- **REQUIRED WORK**
Look through the material beneath and copy each line with the word "activation".

"""

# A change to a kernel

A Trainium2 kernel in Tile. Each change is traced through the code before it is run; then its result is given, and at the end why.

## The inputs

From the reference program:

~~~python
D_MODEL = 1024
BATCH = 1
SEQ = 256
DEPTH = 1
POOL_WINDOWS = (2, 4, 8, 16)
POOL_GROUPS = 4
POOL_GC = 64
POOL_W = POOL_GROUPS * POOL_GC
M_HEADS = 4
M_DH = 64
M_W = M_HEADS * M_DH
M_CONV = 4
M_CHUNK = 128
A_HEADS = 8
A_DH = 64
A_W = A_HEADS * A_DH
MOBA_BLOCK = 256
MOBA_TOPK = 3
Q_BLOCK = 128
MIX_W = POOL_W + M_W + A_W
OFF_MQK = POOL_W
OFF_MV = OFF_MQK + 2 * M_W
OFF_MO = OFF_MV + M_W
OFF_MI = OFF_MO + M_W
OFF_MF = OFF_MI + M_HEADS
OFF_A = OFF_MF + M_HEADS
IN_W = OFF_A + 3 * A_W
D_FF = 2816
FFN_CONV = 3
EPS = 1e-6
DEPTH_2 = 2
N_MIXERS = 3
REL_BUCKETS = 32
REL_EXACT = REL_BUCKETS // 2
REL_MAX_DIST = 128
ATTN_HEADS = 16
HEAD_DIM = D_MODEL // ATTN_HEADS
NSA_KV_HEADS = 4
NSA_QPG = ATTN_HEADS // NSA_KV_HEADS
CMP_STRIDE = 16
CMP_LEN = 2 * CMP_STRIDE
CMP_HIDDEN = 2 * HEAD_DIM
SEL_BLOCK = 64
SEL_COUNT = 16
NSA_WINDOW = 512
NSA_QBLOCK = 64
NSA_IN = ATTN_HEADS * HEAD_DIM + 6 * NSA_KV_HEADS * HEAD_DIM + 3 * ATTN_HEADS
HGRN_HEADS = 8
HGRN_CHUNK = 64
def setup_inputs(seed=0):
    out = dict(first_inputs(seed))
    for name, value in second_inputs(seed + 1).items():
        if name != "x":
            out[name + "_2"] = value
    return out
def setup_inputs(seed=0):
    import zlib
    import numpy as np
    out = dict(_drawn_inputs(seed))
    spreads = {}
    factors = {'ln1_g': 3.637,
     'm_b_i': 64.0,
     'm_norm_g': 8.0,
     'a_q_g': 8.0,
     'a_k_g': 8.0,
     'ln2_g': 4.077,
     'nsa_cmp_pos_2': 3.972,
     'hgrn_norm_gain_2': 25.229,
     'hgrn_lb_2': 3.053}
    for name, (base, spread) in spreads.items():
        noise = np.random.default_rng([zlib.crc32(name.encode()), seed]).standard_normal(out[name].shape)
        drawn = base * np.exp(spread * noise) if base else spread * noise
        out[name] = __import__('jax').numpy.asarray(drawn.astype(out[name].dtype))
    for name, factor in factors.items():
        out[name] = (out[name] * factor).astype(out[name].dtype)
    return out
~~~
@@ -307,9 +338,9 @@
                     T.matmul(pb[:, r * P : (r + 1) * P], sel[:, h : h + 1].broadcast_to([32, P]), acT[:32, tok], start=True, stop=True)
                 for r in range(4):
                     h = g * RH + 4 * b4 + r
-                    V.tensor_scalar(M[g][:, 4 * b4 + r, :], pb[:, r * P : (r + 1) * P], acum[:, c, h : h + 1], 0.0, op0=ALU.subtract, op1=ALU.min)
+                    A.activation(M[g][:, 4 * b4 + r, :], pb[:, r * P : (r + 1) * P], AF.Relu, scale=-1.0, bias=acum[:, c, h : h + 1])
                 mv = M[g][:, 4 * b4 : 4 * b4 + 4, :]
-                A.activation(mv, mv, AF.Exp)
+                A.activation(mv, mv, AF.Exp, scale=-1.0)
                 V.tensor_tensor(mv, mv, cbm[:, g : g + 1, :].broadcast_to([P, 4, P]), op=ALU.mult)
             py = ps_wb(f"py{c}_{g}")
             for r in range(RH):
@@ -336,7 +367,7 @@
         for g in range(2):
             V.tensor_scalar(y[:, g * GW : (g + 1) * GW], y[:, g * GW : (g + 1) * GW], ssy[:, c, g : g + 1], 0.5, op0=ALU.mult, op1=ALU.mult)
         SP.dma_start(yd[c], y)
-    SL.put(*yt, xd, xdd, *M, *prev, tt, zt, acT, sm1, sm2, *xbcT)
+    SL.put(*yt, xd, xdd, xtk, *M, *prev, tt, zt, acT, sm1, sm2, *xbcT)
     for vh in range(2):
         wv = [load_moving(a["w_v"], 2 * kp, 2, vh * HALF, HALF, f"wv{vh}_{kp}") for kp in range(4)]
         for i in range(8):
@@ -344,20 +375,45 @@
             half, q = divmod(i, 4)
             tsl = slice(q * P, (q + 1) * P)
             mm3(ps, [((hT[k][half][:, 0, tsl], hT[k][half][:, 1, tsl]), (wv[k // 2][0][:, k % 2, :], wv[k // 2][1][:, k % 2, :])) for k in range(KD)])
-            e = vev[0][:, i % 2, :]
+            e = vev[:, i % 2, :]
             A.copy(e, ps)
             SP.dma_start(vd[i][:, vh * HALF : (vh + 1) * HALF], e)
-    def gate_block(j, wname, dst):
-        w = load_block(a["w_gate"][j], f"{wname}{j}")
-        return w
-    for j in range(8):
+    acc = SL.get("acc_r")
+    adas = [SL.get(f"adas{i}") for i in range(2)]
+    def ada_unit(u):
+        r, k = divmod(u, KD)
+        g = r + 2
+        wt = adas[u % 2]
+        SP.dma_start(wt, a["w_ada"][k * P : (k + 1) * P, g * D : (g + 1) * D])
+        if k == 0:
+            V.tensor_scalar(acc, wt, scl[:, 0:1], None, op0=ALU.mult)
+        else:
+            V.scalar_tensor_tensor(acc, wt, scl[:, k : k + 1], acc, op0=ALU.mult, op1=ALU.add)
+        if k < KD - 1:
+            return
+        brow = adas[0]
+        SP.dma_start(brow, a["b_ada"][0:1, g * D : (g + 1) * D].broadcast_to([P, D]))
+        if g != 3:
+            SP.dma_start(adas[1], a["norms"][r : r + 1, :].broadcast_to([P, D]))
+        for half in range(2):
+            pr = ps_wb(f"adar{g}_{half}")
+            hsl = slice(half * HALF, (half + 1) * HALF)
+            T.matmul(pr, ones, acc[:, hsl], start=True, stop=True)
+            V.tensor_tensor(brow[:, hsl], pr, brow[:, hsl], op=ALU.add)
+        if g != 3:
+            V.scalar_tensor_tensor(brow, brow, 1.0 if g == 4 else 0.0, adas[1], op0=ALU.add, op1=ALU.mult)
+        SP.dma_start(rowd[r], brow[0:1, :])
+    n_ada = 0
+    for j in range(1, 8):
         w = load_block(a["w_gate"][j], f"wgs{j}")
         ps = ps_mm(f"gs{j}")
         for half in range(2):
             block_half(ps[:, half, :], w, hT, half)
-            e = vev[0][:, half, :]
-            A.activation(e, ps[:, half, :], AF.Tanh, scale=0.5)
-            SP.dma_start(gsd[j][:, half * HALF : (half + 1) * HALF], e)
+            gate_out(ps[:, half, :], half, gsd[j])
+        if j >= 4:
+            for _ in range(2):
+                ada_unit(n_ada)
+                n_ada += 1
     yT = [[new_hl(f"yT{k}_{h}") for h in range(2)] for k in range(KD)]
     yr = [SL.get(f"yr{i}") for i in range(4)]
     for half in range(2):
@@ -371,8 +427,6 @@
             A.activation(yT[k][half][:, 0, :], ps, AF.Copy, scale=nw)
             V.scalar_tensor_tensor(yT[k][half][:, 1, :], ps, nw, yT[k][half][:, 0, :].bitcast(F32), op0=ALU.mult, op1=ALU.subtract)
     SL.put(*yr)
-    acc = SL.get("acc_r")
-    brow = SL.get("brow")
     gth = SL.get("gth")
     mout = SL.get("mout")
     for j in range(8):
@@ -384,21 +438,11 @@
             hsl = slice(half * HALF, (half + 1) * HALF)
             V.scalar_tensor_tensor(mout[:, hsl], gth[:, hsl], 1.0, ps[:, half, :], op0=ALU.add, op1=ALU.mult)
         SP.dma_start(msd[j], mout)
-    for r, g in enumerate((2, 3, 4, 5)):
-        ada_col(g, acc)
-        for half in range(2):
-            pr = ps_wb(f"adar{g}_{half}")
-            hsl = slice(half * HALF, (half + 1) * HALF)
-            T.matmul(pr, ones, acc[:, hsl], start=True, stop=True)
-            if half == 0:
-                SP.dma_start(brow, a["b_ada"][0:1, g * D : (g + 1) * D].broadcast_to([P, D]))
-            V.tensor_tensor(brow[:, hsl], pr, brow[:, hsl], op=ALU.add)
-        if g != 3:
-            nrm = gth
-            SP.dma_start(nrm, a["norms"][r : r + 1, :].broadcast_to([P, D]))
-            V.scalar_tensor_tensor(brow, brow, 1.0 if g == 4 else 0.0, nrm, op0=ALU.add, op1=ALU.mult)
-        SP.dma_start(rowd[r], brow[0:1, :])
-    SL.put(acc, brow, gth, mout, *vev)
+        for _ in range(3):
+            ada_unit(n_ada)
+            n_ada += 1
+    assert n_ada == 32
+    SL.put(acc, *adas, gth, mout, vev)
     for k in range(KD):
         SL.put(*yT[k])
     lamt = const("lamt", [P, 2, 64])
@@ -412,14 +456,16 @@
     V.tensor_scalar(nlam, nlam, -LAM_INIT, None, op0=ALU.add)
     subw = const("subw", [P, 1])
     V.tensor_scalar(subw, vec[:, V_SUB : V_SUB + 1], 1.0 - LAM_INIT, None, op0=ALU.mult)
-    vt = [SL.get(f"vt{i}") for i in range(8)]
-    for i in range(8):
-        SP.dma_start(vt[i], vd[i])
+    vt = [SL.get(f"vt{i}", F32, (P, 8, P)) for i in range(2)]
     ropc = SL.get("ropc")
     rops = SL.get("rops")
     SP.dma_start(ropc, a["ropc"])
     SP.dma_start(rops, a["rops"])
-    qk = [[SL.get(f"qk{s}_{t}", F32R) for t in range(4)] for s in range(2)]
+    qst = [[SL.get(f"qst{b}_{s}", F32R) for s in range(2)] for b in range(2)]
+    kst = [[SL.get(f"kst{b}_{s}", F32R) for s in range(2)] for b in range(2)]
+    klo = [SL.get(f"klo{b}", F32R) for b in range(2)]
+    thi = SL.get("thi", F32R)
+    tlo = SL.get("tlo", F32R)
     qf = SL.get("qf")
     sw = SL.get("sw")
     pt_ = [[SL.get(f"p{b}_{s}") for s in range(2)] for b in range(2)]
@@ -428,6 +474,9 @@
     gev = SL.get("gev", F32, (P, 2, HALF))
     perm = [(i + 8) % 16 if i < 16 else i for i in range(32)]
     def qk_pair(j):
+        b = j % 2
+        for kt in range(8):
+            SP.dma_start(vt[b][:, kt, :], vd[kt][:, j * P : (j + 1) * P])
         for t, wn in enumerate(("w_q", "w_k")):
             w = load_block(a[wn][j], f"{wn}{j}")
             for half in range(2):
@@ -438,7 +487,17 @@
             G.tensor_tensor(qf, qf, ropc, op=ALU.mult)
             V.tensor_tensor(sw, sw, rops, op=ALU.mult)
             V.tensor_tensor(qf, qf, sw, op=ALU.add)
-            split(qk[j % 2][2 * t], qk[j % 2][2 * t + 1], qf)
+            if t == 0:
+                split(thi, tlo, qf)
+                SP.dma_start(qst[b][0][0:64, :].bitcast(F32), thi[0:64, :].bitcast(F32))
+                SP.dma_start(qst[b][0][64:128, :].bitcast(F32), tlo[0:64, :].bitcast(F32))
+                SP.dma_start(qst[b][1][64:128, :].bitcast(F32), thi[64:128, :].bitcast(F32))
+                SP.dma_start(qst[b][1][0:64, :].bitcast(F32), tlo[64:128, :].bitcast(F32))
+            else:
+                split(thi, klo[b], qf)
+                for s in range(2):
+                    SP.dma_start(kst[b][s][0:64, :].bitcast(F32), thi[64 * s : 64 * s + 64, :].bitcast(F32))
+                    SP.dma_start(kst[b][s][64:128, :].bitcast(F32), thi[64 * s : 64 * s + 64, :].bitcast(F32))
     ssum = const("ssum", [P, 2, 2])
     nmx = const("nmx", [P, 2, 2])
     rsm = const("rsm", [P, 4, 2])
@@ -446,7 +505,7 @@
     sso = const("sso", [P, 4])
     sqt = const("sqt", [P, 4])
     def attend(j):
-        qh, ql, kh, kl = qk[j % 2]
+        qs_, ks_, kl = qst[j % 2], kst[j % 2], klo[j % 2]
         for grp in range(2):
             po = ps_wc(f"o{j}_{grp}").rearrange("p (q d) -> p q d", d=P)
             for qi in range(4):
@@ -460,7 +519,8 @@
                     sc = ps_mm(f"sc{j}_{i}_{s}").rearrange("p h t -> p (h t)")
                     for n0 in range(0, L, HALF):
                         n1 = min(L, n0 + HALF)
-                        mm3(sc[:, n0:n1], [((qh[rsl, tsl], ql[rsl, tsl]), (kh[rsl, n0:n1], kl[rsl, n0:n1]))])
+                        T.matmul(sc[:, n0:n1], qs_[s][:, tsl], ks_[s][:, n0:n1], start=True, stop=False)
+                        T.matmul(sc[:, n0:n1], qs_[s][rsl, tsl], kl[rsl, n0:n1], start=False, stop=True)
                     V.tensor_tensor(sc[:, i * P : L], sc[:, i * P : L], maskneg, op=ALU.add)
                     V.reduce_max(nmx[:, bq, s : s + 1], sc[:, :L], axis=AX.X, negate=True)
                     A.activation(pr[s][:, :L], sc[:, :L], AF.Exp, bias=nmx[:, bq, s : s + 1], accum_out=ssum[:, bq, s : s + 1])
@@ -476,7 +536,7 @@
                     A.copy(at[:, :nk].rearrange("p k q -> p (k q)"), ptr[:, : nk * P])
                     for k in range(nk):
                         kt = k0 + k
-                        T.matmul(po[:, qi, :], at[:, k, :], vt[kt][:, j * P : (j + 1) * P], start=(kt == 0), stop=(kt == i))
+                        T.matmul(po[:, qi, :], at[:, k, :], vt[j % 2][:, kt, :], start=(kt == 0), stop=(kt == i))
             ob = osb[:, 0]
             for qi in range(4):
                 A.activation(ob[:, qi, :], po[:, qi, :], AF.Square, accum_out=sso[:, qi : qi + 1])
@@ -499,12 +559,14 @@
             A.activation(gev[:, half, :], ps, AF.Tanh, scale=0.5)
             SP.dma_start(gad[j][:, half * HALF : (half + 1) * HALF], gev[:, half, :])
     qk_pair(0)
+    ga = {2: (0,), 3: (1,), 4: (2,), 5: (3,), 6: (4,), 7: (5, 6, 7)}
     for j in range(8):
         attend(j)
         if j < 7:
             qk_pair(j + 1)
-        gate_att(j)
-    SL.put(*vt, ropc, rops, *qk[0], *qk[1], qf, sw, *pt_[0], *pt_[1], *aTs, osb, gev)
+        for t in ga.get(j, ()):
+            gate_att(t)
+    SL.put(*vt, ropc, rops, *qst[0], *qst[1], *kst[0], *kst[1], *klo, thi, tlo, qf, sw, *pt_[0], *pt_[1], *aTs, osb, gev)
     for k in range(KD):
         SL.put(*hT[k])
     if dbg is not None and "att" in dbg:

"""

- **RESULT FOR THIS EXERCISE**
+                    A.activation(M[g][:, 4 * b4 + r, :], pb[:, r * P : (r + 1) * P], AF.Relu, scale=-1.0, bias=acum[:, c, h : h + 1])
-                A.activation(mv, mv, AF.Exp)
+                A.activation(mv, mv, AF.Exp, scale=-1.0)
-            A.activation(e, ps[:, half, :], AF.Tanh, scale=0.5)
             A.activation(yT[k][half][:, 0, :], ps, AF.Copy, scale=nw)
                     A.activation(pr[s][:, :L], sc[:, :L], AF.Exp, bias=nmx[:, bq, s : s + 1], accum_out=ssum[:, bq, s : s + 1])
                 A.activation(ob[:, qi, :], po[:, qi, :], AF.Square, accum_out=sso[:, qi : qi + 1])
             A.activation(gev[:, half, :], ps, AF.Tanh, scale=0.5)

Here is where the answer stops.